- **Your objective**
Begin at the line containing "- O slots alternate" in the data below and go on through the line containing "This hunk closes.", repeating each line exactly; include both ends and no other line.

- **Data shown**
....................
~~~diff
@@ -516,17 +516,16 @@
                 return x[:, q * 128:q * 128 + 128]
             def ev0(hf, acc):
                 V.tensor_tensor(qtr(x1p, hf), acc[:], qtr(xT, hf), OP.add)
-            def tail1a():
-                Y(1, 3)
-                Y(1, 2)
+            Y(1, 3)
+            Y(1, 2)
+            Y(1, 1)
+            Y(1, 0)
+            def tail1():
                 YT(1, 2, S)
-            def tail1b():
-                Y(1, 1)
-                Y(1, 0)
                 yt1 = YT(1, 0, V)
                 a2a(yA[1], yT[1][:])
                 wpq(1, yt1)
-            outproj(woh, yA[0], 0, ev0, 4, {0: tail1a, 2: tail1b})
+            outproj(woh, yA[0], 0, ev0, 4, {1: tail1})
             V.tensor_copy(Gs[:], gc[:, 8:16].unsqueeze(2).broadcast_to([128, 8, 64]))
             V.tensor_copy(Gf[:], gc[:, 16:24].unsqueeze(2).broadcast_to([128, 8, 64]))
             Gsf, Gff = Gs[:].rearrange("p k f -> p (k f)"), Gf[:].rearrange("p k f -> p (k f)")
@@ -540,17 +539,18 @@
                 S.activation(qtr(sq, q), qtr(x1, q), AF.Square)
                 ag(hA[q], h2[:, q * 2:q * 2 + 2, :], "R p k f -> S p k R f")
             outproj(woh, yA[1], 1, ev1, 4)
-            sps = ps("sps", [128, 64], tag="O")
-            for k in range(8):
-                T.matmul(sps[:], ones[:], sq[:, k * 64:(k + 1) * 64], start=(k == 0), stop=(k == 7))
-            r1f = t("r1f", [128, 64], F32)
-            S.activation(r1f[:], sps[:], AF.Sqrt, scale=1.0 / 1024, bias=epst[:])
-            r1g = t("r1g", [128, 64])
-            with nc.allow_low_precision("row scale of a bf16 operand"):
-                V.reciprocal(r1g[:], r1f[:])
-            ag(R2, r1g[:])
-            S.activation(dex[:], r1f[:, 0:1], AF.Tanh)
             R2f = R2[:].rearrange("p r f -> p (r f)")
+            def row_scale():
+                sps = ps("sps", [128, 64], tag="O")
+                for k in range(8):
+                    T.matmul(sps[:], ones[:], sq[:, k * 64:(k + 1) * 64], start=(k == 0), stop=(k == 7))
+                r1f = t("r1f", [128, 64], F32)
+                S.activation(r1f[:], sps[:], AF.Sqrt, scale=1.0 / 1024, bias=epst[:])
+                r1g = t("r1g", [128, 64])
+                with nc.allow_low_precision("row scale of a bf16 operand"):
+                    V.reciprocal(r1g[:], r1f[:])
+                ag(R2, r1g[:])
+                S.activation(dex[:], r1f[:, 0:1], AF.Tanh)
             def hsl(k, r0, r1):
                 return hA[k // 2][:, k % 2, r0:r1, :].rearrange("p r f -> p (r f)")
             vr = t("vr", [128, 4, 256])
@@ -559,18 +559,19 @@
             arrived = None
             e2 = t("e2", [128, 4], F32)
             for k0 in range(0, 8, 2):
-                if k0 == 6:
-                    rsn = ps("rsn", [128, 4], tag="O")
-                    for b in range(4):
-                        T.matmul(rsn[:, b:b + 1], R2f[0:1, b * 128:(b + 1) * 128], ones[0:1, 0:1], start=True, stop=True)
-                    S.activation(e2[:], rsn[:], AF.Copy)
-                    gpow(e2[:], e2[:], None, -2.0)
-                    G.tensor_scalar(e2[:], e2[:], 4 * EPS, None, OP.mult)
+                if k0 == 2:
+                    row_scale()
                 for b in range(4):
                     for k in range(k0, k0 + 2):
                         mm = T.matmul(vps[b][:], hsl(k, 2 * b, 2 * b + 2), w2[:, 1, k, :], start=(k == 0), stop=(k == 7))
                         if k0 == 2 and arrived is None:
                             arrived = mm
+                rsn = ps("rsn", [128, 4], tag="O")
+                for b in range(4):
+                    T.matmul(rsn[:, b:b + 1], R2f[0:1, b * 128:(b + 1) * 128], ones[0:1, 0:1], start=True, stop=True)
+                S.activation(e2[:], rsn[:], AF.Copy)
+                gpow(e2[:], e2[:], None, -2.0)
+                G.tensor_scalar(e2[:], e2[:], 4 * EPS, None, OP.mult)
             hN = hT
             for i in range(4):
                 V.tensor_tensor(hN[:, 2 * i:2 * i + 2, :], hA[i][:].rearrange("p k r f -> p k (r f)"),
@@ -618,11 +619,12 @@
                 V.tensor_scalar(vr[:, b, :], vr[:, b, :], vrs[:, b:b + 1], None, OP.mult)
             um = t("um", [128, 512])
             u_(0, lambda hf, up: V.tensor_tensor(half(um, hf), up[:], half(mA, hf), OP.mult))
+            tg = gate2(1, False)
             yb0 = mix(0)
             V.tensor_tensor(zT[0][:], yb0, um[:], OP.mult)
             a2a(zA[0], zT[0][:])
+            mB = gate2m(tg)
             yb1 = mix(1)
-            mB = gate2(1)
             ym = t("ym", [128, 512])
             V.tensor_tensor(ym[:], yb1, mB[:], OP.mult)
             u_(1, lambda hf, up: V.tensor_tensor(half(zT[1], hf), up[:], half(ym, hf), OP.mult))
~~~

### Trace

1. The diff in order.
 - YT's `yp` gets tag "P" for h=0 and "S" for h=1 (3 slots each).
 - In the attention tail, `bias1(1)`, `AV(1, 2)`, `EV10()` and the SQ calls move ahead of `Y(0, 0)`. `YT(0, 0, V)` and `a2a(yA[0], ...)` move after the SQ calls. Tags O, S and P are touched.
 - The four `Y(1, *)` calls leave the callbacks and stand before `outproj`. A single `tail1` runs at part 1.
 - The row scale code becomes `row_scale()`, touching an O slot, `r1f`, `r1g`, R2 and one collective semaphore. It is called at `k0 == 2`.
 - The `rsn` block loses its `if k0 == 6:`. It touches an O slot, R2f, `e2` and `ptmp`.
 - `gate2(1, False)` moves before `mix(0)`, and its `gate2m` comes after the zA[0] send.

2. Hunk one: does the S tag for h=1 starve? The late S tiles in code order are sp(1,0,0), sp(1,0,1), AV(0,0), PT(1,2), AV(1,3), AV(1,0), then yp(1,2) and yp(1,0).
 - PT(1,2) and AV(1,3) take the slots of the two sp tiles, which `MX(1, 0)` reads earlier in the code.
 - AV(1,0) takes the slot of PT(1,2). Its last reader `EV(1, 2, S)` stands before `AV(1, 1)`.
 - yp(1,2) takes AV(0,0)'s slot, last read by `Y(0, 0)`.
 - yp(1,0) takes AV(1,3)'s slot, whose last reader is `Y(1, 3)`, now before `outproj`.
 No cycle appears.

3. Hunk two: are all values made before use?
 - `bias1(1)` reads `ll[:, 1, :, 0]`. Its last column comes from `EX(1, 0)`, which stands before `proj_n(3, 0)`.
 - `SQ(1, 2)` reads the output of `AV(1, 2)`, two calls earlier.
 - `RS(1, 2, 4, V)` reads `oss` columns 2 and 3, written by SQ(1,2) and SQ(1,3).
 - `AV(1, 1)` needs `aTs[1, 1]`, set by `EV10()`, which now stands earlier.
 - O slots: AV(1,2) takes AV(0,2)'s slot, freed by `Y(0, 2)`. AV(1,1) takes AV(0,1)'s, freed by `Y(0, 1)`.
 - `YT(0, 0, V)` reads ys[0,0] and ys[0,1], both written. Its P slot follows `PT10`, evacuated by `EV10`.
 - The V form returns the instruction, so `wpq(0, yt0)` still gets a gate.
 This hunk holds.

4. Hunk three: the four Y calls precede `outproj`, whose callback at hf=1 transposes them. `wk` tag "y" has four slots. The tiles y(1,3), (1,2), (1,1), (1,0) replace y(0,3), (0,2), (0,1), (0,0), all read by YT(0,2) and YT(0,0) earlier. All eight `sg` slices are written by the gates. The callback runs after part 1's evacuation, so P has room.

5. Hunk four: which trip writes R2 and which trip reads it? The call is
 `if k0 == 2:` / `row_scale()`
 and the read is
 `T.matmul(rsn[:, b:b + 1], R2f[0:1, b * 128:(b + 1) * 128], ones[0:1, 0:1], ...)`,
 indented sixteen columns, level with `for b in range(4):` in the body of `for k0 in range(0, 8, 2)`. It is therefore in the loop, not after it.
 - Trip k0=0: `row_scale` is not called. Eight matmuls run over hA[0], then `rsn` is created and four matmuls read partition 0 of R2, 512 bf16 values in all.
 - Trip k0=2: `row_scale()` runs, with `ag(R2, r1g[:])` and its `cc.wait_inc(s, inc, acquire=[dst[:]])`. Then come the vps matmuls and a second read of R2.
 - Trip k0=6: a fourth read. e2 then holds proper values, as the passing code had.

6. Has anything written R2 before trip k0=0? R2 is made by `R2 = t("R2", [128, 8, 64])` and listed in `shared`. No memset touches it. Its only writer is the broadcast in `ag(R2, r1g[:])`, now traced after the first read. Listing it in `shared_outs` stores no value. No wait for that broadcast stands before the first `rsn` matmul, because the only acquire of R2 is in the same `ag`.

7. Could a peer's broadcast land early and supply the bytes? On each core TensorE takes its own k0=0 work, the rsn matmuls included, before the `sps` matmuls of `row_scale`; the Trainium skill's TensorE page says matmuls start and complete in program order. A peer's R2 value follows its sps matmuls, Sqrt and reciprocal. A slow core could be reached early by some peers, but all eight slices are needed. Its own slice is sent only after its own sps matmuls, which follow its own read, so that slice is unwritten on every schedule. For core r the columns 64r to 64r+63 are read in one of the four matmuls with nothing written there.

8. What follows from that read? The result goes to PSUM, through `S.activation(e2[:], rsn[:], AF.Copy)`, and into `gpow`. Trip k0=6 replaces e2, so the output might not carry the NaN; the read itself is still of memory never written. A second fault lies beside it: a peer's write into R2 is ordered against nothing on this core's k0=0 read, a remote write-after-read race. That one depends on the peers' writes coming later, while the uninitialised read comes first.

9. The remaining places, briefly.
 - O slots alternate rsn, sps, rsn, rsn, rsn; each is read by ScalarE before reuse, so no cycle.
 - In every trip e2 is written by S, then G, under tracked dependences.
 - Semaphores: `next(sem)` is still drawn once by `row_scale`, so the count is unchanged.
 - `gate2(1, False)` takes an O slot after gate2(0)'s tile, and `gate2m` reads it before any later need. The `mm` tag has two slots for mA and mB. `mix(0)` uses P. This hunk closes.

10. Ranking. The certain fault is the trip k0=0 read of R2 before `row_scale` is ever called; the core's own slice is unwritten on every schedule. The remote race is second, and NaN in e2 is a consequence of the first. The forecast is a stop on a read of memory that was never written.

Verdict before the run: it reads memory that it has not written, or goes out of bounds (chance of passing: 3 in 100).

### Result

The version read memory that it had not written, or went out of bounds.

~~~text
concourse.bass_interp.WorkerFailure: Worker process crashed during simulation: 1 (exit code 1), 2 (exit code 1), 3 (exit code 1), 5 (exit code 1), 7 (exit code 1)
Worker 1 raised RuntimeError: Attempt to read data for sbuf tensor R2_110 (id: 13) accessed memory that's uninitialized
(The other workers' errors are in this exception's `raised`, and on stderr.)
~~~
....................
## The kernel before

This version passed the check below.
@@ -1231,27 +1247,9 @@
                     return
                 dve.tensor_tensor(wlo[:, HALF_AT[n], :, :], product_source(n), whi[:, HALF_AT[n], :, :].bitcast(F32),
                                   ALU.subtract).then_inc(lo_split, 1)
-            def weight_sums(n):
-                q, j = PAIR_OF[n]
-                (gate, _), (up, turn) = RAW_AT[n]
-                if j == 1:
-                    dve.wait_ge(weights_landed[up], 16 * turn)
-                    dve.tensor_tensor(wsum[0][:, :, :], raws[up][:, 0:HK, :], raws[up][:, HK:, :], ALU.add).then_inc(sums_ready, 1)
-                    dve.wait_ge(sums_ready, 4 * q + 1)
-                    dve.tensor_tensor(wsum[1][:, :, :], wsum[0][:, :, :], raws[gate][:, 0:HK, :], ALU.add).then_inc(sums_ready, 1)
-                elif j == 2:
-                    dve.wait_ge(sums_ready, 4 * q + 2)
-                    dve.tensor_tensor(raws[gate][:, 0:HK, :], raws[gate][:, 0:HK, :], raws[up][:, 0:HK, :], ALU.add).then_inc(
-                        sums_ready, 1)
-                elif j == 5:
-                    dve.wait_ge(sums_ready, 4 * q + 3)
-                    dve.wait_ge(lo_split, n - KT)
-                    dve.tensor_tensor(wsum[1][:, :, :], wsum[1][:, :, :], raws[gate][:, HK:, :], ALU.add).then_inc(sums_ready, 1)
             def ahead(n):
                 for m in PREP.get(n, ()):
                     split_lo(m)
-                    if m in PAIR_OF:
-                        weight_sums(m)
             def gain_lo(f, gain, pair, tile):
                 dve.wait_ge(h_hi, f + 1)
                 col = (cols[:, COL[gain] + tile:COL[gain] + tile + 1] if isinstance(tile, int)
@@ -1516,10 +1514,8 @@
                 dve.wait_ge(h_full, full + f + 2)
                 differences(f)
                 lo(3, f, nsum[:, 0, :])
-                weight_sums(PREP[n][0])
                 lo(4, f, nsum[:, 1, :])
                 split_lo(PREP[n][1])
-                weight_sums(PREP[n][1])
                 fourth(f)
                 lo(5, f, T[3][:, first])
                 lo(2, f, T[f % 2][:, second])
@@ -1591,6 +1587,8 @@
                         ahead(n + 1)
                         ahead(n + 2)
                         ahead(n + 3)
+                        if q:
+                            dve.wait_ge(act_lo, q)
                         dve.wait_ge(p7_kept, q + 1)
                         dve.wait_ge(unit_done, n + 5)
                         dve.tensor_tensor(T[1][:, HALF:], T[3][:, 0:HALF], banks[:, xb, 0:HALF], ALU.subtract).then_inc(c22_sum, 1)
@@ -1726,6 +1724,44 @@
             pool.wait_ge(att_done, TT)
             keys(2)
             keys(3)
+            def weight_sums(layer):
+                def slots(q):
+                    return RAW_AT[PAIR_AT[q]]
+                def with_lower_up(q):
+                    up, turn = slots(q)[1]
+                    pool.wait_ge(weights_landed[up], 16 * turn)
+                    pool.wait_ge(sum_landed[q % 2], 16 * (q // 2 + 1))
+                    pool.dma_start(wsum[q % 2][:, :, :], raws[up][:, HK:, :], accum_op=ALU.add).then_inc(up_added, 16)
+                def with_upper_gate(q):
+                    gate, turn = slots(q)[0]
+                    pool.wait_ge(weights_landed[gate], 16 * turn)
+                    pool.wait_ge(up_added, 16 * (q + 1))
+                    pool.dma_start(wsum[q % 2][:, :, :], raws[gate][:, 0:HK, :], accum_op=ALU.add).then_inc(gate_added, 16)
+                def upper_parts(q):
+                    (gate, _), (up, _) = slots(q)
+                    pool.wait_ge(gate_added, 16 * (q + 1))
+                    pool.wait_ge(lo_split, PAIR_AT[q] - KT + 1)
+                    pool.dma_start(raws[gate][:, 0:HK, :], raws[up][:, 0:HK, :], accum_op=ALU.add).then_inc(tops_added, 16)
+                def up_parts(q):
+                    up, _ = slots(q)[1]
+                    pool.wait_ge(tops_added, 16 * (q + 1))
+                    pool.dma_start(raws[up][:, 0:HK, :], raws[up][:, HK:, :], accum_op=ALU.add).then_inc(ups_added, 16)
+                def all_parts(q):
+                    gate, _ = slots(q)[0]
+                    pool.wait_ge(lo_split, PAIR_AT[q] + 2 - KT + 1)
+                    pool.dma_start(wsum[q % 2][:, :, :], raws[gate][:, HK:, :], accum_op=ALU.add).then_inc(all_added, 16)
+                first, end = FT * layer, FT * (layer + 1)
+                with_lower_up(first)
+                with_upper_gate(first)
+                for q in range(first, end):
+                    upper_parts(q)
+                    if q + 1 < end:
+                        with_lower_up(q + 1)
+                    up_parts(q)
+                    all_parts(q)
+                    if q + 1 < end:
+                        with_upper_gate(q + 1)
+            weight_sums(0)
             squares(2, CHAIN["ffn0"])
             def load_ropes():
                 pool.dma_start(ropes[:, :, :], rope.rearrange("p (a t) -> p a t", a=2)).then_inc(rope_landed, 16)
....................
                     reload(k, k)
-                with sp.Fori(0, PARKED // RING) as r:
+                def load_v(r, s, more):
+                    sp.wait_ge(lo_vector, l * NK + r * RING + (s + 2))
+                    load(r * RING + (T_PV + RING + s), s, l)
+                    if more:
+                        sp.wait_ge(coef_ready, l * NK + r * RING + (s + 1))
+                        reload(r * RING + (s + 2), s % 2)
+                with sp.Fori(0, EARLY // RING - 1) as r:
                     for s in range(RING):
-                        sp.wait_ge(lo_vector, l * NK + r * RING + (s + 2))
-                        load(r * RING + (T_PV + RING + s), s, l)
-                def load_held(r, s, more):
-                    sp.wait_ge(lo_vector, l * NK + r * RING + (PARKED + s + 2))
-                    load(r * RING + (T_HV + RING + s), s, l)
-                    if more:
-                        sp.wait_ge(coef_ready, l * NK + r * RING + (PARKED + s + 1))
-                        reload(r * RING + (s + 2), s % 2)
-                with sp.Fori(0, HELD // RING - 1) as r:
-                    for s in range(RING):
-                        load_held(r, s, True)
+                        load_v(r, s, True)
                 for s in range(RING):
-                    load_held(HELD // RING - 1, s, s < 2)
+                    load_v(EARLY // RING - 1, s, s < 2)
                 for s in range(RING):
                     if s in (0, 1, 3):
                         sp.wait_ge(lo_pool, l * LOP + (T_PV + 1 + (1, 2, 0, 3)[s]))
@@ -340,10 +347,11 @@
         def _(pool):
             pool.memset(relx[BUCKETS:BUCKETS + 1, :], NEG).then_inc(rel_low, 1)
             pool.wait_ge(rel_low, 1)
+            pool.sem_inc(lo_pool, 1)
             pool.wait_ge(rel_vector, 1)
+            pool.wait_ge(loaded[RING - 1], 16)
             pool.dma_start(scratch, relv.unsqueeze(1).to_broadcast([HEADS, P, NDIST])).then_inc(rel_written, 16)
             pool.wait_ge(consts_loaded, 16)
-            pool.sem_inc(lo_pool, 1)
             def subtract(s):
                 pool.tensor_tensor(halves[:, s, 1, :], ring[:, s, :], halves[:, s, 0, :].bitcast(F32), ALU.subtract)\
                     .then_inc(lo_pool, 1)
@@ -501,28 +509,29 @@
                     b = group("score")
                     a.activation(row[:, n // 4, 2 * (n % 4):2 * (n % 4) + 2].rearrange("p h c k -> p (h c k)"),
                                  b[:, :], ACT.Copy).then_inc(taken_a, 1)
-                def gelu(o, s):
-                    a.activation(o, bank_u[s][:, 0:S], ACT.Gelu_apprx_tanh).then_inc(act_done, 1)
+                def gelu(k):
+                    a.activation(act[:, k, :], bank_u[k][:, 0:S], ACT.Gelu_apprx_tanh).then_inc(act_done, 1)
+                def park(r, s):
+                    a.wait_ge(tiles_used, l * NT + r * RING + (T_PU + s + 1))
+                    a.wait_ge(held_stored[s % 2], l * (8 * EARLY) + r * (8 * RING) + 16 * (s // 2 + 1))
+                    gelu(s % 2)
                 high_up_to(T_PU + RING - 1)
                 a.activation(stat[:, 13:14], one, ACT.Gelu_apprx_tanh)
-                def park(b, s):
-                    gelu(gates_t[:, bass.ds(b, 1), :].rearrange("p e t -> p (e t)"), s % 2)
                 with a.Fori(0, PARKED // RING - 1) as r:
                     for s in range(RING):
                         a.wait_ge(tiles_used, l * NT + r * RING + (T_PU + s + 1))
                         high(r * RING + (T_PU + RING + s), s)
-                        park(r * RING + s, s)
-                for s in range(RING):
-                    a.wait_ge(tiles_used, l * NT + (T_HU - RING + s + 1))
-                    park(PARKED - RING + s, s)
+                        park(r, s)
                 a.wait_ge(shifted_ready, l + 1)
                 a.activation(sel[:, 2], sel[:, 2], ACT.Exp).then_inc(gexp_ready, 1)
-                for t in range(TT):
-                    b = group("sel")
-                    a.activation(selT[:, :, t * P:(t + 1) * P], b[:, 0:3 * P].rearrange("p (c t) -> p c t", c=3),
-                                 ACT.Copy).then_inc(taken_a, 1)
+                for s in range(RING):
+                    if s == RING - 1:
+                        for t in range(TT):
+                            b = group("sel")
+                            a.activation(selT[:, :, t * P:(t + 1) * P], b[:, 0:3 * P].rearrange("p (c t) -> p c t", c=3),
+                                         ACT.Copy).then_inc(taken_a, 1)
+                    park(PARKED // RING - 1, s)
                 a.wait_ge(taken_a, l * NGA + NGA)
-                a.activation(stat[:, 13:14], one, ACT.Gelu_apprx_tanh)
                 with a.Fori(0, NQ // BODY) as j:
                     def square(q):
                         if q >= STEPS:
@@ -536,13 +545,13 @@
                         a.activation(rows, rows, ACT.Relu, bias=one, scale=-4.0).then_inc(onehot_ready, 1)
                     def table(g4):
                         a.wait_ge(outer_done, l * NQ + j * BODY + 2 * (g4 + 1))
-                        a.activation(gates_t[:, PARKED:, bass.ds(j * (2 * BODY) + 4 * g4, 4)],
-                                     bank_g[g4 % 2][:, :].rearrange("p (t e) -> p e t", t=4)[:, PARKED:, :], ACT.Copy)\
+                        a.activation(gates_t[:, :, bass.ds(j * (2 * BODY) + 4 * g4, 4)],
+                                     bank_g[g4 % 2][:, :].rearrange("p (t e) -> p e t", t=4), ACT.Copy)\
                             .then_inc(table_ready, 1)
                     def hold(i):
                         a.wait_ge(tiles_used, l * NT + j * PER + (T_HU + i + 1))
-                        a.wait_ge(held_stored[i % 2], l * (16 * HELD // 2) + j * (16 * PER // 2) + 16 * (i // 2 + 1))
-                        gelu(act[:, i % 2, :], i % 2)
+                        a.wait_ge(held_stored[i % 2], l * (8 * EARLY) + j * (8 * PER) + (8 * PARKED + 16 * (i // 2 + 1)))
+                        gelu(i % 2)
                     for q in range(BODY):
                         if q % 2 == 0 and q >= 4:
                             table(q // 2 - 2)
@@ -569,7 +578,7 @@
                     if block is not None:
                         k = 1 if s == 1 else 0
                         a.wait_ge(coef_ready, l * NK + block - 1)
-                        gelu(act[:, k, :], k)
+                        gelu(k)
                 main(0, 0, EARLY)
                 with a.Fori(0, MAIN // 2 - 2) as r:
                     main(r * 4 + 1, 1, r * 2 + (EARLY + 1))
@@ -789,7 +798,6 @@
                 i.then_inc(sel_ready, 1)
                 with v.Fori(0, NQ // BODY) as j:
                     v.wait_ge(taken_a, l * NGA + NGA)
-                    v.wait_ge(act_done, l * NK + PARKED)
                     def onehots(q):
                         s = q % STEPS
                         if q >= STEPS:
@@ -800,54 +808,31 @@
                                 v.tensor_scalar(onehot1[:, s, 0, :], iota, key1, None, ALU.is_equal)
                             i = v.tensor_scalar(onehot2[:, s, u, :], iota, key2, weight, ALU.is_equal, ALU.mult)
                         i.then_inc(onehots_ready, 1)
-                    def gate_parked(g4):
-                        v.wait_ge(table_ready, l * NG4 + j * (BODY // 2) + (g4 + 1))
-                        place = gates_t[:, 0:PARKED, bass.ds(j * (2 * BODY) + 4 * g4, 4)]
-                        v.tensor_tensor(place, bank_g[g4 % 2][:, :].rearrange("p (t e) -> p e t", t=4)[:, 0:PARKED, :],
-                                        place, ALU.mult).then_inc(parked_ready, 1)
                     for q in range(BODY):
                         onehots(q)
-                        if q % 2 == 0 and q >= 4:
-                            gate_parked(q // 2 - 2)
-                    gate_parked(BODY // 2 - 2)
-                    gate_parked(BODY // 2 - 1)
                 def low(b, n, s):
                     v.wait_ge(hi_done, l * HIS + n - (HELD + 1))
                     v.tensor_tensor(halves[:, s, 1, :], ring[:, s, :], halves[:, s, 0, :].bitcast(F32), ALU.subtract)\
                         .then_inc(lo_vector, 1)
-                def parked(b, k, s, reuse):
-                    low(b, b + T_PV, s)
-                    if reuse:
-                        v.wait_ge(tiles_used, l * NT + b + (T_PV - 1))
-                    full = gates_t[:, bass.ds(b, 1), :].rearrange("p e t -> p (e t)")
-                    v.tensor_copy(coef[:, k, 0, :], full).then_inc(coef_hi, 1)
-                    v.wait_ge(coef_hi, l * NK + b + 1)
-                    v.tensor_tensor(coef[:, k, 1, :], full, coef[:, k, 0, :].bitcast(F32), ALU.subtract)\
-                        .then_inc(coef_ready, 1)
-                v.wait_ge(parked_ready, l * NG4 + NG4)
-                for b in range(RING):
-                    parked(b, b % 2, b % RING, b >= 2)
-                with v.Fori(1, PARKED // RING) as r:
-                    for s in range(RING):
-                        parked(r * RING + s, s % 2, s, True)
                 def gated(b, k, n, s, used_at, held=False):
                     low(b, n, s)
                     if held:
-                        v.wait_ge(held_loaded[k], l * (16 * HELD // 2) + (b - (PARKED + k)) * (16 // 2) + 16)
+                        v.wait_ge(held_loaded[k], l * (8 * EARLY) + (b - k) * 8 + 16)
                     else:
....................
- **Solved exercise**
 - O slots alternate rsn, sps, rsn, rsn, rsn; each is read by ScalarE before reuse, so no cycle.
 - In every trip e2 is written by S, then G, under tracked dependences.
 - Semaphores: `next(sem)` is still drawn once by `row_scale`, so the count is unchanged.
 - `gate2(1, False)` takes an O slot after gate2(0)'s tile, and `gate2m` reads it before any later need. The `mm` tag has two slots for mA and mB. `mix(0)` uses P. This hunk closes.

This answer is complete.